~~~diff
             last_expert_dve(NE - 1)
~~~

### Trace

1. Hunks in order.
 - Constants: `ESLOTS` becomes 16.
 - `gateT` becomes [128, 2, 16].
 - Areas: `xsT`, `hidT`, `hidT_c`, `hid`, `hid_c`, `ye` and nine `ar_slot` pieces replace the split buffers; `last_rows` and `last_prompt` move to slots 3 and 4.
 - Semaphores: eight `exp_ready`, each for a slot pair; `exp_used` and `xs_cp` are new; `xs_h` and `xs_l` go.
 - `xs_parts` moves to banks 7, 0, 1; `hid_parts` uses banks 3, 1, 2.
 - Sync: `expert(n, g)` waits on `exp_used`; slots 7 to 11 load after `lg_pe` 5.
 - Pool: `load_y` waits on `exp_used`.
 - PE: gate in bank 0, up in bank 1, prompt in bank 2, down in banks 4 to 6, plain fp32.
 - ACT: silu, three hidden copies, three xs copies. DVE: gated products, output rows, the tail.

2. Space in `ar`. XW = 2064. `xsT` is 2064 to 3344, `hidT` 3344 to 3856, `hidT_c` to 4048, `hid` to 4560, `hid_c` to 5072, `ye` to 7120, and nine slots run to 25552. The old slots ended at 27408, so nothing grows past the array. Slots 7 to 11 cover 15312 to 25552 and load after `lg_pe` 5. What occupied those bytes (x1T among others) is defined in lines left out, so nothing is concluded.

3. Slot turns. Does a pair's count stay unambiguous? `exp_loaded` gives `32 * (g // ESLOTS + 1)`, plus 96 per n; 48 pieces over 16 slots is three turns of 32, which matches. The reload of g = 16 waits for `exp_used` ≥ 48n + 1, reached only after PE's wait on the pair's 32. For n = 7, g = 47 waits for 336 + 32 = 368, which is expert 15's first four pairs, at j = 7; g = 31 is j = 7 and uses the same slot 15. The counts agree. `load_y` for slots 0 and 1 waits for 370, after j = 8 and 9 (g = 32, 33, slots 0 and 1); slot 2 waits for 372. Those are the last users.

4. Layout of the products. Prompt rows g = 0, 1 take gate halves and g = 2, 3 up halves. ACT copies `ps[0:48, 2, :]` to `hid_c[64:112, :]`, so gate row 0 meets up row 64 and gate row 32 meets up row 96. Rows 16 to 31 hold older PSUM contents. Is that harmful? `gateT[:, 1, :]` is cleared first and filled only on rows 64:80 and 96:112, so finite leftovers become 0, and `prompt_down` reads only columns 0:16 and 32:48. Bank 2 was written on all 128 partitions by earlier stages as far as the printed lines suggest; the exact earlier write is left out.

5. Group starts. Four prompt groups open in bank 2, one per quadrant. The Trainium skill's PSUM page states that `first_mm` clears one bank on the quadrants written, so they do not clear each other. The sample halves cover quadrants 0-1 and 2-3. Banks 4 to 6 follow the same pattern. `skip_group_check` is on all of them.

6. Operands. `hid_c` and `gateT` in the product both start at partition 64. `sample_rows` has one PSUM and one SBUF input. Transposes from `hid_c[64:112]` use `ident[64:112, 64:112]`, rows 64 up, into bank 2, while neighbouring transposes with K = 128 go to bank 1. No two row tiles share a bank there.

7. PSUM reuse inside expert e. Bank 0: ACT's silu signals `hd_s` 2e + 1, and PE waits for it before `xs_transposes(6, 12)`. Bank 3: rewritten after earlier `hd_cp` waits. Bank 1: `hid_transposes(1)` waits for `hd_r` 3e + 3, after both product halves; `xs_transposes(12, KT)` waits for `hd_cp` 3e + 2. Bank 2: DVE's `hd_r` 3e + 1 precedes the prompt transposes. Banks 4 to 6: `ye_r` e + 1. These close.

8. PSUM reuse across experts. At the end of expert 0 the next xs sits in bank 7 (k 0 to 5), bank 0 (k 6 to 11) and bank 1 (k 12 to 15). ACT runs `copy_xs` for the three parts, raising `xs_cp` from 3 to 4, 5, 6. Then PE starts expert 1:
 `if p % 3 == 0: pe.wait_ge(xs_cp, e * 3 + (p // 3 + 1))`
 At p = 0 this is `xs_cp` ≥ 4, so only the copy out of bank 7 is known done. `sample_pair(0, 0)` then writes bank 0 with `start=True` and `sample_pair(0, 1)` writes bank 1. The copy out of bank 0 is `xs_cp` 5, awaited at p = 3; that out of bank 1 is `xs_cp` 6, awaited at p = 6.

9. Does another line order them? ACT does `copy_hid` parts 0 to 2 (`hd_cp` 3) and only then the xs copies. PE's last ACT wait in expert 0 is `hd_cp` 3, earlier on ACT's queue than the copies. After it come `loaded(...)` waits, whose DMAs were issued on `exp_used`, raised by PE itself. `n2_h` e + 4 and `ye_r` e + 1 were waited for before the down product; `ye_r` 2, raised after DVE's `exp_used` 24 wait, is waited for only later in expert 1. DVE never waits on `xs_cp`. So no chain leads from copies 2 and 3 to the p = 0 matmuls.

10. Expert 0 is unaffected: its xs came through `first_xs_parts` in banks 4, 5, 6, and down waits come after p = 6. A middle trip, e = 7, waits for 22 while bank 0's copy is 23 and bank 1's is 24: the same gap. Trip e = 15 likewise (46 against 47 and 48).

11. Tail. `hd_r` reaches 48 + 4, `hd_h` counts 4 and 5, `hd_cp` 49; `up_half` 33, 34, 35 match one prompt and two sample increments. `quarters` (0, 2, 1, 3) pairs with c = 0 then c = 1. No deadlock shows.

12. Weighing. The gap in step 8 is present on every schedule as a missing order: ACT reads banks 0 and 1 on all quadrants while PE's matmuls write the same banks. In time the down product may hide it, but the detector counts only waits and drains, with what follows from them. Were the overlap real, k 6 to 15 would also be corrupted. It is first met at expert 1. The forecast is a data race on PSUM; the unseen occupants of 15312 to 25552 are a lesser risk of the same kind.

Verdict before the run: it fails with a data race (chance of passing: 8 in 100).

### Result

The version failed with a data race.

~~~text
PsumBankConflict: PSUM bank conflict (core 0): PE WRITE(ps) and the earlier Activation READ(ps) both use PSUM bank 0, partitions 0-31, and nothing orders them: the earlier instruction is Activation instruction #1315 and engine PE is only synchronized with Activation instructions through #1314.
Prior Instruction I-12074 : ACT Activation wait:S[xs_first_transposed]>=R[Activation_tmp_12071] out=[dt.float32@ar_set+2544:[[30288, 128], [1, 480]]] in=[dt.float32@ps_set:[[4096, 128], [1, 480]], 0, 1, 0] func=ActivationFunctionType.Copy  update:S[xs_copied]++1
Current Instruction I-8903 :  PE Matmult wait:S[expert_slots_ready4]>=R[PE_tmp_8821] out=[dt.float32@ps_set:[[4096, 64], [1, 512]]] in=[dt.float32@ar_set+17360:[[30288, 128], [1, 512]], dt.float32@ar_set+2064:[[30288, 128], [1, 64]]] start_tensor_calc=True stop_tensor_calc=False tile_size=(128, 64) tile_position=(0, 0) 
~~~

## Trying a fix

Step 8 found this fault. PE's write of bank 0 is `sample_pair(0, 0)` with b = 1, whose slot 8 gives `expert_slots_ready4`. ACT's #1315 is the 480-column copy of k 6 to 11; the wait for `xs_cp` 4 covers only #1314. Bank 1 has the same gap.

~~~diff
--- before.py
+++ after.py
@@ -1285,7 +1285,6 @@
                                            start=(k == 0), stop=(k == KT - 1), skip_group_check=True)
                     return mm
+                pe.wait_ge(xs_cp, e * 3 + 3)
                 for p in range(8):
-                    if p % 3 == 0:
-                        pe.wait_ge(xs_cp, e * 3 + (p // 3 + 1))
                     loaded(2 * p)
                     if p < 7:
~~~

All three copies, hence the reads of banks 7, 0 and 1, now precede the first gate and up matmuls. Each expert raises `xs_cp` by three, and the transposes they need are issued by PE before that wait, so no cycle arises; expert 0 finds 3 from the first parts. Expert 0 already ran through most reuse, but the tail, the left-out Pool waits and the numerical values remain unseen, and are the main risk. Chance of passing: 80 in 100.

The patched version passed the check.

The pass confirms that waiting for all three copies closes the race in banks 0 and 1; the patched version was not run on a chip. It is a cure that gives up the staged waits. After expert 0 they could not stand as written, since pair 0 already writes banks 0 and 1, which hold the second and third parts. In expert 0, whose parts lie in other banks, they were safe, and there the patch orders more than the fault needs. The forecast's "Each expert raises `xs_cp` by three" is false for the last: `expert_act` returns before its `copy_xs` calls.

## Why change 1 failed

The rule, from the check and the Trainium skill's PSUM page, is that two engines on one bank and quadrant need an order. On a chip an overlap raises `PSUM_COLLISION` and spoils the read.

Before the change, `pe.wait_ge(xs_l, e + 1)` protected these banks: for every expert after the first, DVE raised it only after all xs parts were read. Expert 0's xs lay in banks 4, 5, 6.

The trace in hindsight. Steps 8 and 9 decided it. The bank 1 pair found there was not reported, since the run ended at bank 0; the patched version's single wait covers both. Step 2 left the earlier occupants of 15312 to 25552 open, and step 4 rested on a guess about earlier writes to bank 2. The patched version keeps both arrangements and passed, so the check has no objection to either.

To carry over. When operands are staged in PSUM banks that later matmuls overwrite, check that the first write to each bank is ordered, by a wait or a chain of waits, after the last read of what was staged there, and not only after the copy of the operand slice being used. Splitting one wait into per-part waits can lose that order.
...
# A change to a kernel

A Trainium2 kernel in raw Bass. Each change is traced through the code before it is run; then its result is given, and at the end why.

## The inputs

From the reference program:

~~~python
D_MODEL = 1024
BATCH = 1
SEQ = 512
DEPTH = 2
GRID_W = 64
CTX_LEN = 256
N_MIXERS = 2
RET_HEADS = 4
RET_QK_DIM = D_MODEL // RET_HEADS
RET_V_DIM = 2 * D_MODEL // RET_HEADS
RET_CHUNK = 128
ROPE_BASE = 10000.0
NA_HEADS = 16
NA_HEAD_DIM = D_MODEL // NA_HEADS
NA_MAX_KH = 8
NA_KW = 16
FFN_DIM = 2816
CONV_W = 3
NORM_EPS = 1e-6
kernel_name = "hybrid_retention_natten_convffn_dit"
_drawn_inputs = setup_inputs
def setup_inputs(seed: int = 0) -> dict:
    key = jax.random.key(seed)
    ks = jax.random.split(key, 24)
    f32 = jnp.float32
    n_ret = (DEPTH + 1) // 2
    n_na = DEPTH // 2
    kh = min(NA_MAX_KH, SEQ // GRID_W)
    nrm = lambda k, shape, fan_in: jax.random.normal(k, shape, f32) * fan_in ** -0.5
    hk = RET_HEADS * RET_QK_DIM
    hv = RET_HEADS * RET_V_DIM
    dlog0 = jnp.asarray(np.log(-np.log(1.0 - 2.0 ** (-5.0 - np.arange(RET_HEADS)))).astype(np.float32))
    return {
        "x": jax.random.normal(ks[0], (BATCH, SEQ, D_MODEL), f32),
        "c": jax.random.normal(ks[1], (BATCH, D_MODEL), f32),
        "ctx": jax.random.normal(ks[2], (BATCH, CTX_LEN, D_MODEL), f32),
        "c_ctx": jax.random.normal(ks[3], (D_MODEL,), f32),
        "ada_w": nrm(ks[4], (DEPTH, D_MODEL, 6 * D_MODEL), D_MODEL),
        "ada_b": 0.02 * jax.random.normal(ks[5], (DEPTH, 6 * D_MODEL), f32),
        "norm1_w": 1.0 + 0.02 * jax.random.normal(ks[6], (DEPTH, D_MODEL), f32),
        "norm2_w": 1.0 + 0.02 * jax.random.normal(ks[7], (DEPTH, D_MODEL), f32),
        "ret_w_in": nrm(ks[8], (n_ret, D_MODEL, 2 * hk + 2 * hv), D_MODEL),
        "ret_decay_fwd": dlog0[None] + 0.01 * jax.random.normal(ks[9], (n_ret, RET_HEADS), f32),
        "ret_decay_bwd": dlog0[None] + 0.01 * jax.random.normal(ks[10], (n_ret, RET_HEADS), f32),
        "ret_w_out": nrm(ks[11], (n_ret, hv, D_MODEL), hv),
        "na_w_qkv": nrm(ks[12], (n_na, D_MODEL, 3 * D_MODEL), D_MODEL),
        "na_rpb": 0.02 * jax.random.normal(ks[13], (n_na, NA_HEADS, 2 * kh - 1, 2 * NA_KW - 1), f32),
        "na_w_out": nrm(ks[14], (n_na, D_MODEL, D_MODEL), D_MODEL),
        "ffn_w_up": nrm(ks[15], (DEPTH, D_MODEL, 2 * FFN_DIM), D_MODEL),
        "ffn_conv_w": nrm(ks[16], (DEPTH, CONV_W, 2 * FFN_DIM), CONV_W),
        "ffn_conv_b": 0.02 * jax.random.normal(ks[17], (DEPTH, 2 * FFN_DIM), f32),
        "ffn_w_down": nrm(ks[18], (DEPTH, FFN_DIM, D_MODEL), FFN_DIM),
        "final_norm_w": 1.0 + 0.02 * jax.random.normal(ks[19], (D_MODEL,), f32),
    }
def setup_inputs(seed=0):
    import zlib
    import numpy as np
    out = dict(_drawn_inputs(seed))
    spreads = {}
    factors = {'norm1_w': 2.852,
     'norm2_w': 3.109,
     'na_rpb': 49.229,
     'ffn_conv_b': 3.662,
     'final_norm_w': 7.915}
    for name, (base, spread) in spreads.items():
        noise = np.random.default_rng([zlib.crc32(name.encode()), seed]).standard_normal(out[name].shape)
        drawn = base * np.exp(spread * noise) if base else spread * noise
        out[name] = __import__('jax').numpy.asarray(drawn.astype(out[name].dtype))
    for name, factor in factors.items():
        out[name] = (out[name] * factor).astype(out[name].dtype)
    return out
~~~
--
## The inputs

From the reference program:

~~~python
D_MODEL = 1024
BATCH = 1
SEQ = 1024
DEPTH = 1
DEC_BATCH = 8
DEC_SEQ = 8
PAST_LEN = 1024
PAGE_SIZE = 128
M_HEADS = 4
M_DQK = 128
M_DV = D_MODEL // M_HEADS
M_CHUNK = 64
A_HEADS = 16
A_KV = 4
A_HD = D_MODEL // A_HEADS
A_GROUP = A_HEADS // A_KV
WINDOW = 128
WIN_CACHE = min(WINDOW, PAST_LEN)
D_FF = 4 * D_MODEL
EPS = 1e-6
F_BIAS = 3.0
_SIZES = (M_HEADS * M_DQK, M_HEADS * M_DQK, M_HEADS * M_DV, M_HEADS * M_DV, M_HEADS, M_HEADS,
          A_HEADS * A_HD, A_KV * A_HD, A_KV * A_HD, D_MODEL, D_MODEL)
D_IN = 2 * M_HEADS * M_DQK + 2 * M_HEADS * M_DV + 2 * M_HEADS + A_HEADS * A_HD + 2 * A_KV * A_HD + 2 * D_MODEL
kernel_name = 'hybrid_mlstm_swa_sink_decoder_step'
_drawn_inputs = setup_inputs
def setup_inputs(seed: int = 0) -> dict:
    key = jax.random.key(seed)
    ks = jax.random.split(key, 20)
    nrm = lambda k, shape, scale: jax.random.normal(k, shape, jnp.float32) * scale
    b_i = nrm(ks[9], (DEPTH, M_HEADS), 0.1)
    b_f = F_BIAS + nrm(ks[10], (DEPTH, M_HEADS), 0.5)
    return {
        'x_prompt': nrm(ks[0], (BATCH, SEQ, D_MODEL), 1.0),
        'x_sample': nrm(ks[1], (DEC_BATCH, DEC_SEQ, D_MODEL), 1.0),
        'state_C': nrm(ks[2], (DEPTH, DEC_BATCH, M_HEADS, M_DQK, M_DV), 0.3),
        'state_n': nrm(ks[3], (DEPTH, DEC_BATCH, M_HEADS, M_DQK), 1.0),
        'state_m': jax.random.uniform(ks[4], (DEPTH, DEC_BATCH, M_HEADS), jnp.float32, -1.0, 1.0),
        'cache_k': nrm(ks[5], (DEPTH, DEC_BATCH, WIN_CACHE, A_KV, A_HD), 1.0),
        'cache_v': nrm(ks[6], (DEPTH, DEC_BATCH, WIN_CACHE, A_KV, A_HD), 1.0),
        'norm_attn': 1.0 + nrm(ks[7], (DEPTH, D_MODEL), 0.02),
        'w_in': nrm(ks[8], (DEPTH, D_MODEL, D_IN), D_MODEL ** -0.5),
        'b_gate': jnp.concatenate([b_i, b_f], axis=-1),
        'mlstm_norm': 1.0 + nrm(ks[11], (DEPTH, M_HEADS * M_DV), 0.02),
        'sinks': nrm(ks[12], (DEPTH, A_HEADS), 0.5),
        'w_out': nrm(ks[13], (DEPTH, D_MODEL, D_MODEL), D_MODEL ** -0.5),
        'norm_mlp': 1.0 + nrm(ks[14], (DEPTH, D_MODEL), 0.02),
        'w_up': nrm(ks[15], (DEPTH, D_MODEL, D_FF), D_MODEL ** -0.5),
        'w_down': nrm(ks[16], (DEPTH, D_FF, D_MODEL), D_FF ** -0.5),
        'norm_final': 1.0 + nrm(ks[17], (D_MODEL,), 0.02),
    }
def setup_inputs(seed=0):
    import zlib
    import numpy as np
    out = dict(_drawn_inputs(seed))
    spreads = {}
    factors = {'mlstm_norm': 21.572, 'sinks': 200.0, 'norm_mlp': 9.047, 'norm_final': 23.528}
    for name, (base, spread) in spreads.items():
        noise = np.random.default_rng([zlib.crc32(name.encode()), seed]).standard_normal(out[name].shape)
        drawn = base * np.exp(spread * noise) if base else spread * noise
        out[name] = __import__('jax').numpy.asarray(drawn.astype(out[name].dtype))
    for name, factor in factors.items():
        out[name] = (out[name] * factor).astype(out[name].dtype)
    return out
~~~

Prompt → Show a copy of each line from the records above in which the string "uses" occurs.

Answer to this problem →
 - `xs_parts` moves to banks 7, 0, 1; `hid_parts` uses banks 3, 1, 2.
3. Slot turns. Does a pair's count stay unambiguous? `exp_loaded` gives `32 * (g // ESLOTS + 1)`, plus 96 per n; 48 pieces over 16 slots is three turns of 32, which matches. The reload of g = 16 waits for `exp_used` ≥ 48n + 1, reached only after PE's wait on the pair's 32. For n = 7, g = 47 waits for 336 + 32 = 368, which is expert 15's first four pairs, at j = 7; g = 31 is j = 7 and uses the same slot 15. The counts agree. `load_y` for slots 0 and 1 waits for 370, after j = 8 and 9 (g = 32, 33, slots 0 and 1); slot 2 waits for 372. Those are the last users.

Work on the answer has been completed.